## WORK ITEM
When you reach the line with "has 128 partitions" in the listing below, transcribe it and each line after it up to and including the line with "- The gates", exactly and with nothing else.

## MATERIAL PROVIDED

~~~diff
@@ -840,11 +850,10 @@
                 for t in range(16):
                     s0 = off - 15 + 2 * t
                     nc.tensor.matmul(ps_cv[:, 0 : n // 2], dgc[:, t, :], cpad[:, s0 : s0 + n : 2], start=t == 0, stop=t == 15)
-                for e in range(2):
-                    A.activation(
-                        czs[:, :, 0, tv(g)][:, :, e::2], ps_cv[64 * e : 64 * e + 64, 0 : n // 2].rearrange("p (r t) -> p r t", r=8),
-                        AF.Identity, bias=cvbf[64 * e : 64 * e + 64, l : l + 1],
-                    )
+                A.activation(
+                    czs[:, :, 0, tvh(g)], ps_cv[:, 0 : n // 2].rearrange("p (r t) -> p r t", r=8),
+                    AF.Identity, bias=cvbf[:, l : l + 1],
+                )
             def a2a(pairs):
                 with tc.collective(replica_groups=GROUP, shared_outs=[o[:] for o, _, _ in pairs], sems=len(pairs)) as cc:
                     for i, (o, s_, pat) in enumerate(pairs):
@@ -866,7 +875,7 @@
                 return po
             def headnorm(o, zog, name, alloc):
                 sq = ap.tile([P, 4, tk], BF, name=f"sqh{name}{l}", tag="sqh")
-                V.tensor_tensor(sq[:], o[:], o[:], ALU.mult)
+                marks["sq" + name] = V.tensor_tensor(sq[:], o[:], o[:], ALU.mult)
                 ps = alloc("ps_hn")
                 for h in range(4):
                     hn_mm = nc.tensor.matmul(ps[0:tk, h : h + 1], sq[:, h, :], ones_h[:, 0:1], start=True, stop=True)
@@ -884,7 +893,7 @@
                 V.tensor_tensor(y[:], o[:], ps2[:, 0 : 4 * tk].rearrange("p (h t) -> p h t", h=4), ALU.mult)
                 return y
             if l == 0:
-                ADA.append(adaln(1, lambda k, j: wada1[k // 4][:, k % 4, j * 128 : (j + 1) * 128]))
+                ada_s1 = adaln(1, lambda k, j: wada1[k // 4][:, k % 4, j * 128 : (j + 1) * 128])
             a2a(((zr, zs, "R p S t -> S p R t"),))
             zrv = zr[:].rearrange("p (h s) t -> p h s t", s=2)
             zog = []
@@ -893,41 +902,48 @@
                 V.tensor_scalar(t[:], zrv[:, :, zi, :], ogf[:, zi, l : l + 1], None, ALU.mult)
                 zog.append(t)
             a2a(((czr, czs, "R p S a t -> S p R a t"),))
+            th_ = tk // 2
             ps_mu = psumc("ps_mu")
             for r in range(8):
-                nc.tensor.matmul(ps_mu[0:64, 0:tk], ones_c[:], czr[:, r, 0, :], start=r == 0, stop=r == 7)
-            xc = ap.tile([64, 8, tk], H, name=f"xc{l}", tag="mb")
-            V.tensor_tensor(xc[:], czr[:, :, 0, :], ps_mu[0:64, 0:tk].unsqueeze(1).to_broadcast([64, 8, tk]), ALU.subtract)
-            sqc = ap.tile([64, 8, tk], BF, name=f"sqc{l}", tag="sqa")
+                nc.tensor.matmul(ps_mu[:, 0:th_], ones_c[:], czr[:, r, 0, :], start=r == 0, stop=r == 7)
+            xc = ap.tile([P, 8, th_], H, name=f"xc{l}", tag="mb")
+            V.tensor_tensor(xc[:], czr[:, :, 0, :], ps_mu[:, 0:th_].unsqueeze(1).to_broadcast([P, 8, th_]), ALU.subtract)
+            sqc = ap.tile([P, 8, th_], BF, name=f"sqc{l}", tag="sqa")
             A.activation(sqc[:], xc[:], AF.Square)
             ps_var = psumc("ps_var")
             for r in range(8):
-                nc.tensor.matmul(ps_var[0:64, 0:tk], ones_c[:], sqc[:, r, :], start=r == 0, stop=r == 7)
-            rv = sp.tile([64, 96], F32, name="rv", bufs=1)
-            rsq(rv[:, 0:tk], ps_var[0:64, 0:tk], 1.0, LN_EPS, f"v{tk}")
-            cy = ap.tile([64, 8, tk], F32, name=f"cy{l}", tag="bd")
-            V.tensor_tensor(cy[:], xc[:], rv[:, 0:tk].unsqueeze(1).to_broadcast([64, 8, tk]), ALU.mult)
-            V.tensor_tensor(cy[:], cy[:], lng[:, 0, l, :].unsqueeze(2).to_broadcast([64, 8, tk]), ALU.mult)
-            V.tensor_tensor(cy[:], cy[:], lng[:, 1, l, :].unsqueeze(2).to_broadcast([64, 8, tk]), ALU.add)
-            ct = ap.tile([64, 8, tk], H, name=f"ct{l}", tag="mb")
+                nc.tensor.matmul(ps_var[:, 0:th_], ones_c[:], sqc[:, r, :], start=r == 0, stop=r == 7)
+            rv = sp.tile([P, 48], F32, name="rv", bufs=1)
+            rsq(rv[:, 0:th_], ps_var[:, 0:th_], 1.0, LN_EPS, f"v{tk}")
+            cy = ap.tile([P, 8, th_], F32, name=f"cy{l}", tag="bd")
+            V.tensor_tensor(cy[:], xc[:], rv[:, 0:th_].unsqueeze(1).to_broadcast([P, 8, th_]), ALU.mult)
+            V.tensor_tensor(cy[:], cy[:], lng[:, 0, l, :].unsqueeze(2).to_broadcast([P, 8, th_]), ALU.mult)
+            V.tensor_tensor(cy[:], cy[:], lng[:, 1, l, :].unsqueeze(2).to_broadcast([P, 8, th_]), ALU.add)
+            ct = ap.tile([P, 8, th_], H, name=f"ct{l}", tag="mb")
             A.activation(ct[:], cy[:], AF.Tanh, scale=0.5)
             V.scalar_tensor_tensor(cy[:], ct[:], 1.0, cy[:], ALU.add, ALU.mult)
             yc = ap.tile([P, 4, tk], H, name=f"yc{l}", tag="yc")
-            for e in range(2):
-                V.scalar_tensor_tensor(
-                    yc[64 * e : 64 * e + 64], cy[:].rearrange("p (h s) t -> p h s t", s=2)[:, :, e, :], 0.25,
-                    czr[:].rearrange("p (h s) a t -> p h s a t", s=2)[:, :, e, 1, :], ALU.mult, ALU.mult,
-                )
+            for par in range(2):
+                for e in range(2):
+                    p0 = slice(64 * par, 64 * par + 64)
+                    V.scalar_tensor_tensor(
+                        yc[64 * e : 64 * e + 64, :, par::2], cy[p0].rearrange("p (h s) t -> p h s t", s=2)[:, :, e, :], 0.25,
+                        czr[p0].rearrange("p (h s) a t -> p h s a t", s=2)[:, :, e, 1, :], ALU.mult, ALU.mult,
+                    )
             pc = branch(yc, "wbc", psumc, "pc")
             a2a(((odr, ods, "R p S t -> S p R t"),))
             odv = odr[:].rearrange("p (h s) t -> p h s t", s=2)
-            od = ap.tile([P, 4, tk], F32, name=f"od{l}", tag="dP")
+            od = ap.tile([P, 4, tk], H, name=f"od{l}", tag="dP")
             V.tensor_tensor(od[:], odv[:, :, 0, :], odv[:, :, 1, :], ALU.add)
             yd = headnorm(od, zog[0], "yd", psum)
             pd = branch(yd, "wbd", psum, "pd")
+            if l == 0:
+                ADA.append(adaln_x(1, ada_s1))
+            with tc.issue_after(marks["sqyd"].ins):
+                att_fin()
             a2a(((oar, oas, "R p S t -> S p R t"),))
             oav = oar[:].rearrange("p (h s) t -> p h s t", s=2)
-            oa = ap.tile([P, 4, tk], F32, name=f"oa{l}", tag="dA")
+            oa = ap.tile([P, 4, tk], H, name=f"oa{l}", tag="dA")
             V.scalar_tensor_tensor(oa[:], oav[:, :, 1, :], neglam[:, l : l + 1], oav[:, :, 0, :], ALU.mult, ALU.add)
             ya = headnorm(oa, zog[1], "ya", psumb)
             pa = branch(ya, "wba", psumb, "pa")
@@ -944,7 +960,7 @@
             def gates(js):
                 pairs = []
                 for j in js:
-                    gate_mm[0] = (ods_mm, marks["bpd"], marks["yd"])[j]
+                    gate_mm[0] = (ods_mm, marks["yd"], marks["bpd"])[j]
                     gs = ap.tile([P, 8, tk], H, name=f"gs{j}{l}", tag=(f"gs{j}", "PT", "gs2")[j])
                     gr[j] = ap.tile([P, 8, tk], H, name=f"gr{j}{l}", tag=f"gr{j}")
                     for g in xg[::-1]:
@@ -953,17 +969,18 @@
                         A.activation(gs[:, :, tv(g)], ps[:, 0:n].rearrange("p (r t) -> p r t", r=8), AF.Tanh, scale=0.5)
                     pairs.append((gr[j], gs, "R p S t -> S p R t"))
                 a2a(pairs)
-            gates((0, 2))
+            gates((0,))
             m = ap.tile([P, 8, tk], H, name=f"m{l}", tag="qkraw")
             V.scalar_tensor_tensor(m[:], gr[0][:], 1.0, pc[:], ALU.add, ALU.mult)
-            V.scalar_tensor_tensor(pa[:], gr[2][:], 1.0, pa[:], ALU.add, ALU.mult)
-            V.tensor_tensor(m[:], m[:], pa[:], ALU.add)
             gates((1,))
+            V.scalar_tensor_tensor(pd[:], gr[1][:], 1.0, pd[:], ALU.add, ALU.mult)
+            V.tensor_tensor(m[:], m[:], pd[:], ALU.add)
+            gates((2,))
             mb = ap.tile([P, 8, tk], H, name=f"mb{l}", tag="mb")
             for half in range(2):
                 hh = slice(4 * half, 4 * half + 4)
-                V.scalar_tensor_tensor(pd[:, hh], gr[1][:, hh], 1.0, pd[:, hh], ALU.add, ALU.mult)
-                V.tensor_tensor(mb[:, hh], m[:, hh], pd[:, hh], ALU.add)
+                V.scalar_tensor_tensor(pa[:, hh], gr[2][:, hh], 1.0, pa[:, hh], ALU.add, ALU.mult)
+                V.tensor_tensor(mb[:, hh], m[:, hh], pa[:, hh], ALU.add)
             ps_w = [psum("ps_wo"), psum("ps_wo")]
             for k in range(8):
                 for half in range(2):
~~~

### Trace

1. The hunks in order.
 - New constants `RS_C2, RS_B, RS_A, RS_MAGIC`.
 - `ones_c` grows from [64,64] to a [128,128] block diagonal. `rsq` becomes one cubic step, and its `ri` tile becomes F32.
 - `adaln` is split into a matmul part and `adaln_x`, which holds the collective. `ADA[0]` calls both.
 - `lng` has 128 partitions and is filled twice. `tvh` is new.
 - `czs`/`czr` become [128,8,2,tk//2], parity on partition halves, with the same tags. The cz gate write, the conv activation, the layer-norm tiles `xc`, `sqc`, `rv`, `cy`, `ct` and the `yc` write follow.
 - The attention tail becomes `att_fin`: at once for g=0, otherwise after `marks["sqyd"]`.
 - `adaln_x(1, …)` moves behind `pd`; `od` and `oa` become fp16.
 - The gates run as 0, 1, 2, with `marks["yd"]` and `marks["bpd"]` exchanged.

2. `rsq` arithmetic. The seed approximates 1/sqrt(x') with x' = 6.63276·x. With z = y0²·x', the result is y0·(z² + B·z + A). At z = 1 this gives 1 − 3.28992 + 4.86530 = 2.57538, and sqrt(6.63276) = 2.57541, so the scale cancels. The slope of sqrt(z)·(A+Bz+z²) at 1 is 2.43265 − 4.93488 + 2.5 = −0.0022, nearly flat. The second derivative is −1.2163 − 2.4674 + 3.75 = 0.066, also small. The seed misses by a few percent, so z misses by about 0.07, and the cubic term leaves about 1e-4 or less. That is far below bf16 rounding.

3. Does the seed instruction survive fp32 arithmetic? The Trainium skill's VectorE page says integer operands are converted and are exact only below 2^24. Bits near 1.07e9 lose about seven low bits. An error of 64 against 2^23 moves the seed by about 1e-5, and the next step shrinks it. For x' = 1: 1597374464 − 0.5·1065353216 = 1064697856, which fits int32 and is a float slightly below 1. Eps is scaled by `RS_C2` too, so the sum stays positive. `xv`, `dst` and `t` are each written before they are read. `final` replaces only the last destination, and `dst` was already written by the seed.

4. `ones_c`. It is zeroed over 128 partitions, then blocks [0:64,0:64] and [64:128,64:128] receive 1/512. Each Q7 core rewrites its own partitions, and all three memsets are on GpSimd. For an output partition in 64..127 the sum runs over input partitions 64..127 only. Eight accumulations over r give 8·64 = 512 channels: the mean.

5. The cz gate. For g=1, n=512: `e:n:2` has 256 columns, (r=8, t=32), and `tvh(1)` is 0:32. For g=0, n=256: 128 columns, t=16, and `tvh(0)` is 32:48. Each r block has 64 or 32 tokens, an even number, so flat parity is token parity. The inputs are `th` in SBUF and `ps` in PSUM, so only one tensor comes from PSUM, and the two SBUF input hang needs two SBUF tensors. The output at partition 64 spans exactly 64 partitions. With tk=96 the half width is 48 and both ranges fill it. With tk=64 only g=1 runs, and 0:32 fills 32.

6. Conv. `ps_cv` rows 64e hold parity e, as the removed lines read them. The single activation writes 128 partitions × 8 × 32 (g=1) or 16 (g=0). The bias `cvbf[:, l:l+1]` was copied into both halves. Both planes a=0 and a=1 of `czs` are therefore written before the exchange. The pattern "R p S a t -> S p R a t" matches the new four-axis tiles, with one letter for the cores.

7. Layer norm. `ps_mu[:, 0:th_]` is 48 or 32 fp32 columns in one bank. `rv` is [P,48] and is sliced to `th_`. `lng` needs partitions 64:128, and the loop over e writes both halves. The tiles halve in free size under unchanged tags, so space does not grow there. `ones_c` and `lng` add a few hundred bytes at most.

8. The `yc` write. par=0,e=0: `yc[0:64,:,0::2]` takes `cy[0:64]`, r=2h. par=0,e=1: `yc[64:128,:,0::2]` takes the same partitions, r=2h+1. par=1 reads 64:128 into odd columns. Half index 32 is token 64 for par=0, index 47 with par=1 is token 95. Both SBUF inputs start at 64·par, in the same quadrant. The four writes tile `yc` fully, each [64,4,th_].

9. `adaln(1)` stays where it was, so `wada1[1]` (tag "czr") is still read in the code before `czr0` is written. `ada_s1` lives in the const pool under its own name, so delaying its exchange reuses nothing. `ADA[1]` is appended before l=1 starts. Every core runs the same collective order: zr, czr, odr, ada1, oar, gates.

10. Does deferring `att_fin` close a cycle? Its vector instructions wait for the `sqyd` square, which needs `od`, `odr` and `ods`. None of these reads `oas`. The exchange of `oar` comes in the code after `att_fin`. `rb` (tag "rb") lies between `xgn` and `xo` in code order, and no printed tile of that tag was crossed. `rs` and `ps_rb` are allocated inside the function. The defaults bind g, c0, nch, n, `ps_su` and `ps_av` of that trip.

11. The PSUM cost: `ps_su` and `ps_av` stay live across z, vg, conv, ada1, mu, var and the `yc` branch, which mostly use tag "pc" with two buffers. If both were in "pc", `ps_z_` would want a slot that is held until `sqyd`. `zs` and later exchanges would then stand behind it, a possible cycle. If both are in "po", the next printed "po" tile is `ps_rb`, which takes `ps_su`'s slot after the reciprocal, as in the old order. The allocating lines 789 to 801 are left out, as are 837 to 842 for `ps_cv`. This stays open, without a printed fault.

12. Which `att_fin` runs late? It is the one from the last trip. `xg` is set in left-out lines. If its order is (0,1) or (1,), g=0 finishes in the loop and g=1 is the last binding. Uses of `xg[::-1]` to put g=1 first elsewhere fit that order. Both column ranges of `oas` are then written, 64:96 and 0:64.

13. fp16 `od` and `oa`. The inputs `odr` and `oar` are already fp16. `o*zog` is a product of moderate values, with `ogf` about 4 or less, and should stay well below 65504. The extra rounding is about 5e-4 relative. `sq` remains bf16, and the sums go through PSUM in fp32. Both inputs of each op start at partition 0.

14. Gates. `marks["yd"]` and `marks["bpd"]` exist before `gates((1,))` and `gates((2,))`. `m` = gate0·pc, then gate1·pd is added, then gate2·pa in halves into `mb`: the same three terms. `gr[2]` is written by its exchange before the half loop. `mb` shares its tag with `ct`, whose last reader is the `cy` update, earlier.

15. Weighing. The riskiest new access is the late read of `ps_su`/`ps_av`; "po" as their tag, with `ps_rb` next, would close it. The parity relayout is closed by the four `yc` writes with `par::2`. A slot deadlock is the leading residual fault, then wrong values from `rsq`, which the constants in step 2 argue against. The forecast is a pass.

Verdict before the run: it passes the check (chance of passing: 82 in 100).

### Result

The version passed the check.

## RESULT BELOW
 - `lng` has 128 partitions and is filled twice. `tvh` is new.
 - `czs`/`czr` become [128,8,2,tk//2], parity on partition halves, with the same tags. The cz gate write, the conv activation, the layer-norm tiles `xc`, `sqc`, `rv`, `cy`, `ct` and the `yc` write follow.
 - The attention tail becomes `att_fin`: at once for g=0, otherwise after `marks["sqyd"]`.
 - `adaln_x(1, …)` moves behind `pd`; `od` and `oa` become fp16.
 - The gates run as 0, 1, 2, with `marks["yd"]` and `marks["bpd"]` exchanged.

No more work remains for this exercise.